◆ **Task objective**
Give the number of lines in the material below that include "asarray", and write nothing else.
--- Raw data ---
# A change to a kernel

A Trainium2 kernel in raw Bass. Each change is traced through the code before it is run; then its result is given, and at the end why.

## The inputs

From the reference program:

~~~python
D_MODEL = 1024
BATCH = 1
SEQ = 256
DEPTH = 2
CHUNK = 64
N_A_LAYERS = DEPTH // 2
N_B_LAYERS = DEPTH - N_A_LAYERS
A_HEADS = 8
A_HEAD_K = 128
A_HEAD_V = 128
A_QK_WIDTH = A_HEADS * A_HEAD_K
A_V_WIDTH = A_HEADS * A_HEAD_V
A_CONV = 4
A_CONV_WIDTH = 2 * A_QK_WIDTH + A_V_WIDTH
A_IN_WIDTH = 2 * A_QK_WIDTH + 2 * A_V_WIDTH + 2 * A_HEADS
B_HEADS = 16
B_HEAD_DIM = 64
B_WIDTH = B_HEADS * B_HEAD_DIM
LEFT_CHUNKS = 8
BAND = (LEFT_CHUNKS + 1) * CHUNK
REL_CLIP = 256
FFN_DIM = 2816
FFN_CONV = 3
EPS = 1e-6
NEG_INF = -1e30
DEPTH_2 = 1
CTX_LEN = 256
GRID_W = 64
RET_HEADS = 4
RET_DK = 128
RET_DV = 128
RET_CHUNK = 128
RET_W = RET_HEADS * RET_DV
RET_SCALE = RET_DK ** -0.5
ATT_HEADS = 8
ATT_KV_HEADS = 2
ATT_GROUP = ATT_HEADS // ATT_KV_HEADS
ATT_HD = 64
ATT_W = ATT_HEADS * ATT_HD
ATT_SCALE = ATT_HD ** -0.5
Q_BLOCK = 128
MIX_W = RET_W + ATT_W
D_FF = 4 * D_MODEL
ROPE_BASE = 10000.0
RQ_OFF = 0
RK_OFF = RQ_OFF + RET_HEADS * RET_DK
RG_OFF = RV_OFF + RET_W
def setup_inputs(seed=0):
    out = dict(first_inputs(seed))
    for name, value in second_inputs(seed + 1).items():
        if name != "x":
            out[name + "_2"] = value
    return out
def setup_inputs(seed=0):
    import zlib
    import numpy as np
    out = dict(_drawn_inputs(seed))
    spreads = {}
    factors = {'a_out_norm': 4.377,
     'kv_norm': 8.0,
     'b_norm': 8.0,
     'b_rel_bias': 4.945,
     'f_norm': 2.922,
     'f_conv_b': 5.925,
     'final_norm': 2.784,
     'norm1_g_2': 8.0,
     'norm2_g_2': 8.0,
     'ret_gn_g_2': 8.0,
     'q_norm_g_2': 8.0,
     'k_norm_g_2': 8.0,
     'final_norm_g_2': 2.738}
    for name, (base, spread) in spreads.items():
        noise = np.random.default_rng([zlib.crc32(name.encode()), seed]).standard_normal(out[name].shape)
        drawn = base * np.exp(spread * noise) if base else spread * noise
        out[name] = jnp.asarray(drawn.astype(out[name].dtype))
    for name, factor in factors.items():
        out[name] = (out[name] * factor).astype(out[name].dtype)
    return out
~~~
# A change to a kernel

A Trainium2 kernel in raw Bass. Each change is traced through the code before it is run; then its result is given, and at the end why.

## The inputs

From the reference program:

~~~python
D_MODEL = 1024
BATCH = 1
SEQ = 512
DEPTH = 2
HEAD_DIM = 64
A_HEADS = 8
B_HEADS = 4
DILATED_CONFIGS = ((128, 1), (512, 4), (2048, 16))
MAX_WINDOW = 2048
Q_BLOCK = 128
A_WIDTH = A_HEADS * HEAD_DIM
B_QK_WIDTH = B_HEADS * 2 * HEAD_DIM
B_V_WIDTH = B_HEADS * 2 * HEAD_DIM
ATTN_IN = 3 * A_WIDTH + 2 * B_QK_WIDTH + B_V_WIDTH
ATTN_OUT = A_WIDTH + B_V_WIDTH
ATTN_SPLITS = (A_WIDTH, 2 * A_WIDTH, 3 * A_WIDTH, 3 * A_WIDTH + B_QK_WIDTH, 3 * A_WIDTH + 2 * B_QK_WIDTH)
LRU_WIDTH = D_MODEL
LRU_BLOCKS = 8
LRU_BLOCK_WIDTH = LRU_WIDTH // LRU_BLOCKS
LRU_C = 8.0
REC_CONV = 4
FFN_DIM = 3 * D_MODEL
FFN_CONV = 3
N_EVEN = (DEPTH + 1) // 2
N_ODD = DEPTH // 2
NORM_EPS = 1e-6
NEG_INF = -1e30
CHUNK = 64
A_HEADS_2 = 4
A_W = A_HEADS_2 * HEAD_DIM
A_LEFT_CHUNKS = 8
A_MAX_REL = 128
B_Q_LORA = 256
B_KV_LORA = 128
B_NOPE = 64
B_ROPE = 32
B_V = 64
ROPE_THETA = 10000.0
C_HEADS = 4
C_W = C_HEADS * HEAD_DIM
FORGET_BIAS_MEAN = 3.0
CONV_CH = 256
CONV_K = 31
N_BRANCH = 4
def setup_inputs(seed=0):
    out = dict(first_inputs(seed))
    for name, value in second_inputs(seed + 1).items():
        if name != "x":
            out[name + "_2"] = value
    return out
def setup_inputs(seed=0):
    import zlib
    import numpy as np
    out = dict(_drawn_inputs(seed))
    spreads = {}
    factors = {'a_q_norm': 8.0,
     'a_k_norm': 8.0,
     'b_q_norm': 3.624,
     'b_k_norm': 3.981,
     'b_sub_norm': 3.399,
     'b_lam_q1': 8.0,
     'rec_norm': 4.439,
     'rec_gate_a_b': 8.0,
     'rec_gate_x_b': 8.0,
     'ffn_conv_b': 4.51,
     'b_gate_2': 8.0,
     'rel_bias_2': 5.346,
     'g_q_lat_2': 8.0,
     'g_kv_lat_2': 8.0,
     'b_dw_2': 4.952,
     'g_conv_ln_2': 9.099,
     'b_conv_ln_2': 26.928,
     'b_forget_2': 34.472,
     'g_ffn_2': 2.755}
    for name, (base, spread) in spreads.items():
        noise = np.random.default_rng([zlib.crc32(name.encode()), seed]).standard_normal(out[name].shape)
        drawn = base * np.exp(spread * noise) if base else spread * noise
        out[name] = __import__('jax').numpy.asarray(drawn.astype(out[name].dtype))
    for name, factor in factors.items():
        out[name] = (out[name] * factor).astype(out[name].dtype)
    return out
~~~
---
◆ **Result of this task**
2